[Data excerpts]
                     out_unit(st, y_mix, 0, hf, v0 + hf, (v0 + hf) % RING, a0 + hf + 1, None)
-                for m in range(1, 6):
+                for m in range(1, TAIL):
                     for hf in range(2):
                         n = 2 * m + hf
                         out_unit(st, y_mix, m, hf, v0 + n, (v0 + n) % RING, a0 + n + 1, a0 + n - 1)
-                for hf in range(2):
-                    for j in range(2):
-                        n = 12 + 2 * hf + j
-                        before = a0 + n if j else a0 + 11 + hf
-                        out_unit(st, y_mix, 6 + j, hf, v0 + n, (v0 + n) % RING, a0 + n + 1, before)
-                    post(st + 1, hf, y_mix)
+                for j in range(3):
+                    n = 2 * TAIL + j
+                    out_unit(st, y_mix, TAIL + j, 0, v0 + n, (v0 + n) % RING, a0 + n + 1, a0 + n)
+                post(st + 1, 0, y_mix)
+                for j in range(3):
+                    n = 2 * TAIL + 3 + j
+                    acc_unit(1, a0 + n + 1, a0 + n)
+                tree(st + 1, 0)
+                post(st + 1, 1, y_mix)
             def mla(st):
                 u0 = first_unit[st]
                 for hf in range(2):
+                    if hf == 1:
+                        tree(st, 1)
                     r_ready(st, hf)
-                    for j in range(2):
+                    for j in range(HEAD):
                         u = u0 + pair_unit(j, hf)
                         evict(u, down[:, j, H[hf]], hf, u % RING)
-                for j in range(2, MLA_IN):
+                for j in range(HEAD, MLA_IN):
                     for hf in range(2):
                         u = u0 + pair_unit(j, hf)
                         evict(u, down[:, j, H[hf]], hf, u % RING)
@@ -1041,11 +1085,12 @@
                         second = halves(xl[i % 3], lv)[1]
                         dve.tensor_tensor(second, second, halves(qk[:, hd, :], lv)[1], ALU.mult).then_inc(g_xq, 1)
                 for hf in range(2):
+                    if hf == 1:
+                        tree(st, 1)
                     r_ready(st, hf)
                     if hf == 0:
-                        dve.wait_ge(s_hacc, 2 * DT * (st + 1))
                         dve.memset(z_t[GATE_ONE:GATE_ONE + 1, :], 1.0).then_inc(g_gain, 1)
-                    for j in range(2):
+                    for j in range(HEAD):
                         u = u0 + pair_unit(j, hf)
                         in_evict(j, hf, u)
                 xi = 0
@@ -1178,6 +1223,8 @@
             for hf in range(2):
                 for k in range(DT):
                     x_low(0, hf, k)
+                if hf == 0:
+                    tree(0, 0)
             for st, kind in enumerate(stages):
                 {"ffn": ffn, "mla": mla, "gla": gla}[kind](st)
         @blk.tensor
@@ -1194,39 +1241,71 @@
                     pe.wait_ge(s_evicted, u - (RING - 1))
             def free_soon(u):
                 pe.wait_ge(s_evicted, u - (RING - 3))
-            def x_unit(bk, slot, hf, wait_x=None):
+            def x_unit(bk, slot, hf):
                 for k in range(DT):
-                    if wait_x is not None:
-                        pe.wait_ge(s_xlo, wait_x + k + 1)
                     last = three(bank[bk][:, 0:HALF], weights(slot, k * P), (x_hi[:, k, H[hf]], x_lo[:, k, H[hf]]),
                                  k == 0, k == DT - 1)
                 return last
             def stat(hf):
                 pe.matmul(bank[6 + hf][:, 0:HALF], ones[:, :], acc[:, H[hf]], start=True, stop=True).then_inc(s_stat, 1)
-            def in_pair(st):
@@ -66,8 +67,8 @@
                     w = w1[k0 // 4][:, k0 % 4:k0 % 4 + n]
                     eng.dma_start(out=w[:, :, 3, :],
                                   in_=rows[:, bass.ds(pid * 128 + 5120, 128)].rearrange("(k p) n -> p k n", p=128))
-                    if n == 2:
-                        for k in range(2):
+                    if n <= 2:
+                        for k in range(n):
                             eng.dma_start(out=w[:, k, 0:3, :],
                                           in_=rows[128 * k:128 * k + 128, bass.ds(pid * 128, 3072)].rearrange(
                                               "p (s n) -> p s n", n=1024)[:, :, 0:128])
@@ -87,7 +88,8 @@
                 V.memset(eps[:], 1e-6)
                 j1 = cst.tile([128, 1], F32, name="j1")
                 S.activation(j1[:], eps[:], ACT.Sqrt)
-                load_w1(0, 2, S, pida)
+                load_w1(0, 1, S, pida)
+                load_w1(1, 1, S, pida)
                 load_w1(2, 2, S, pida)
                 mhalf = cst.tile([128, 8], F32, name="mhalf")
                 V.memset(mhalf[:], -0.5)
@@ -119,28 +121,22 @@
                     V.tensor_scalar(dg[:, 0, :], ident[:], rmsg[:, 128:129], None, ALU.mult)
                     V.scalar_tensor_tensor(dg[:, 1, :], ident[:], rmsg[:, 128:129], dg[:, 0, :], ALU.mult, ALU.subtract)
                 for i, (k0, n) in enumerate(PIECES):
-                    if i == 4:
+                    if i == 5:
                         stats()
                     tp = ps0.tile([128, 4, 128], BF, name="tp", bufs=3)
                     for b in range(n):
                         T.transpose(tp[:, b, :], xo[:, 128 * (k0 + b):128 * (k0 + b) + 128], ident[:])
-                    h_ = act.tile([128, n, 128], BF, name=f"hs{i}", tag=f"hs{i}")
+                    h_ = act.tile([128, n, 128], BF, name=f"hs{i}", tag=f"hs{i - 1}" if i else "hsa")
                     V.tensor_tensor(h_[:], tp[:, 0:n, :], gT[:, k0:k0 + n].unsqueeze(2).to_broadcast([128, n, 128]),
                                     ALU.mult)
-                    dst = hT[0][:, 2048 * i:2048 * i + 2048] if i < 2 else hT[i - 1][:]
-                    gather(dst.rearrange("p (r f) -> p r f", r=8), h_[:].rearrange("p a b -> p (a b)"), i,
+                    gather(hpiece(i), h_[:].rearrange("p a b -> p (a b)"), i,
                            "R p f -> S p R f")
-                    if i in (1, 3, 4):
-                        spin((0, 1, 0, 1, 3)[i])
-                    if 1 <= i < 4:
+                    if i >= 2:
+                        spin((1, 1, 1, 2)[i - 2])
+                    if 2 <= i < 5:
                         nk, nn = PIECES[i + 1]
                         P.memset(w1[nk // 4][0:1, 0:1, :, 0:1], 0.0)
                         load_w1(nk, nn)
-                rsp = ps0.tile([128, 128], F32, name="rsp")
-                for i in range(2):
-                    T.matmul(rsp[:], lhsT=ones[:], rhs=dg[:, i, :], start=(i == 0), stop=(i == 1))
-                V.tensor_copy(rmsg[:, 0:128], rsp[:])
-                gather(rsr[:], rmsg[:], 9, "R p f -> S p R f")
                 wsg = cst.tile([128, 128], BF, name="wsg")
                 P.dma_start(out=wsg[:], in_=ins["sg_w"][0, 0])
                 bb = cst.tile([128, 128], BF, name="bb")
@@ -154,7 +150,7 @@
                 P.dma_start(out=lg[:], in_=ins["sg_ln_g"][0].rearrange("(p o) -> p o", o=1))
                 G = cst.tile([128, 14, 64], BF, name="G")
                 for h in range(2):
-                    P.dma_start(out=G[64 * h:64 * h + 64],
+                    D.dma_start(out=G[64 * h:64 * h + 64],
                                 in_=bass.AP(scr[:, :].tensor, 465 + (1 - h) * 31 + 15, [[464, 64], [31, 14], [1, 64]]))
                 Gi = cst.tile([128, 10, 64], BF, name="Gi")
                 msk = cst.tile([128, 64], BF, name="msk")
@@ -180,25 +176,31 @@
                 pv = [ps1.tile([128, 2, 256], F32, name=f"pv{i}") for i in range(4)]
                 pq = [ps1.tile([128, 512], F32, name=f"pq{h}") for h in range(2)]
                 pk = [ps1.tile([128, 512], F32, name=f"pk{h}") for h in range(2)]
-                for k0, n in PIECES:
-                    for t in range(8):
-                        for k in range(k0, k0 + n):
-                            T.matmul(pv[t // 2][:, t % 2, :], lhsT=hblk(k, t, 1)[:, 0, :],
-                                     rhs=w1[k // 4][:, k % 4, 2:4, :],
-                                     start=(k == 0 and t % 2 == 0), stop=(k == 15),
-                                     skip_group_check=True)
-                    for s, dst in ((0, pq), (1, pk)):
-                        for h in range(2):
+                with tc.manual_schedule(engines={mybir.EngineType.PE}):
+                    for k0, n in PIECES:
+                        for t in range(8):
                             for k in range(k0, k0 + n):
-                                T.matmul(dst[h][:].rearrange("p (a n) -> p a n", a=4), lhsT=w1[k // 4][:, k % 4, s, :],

● **About this exercise**: The expected answer is an exact copy of the lines above, beginning at the line with "out_unit(st, y_mix, m, hf, v0" and ending at the line with "2 * TAIL + j", with both ends in.

● **Response to the exercise**:
                         out_unit(st, y_mix, m, hf, v0 + n, (v0 + n) % RING, a0 + n + 1, a0 + n - 1)
-                for hf in range(2):
-                    for j in range(2):
-                        n = 12 + 2 * hf + j
-                        before = a0 + n if j else a0 + 11 + hf
-                        out_unit(st, y_mix, 6 + j, hf, v0 + n, (v0 + n) % RING, a0 + n + 1, before)
-                    post(st + 1, hf, y_mix)
+                for j in range(3):
+                    n = 2 * TAIL + j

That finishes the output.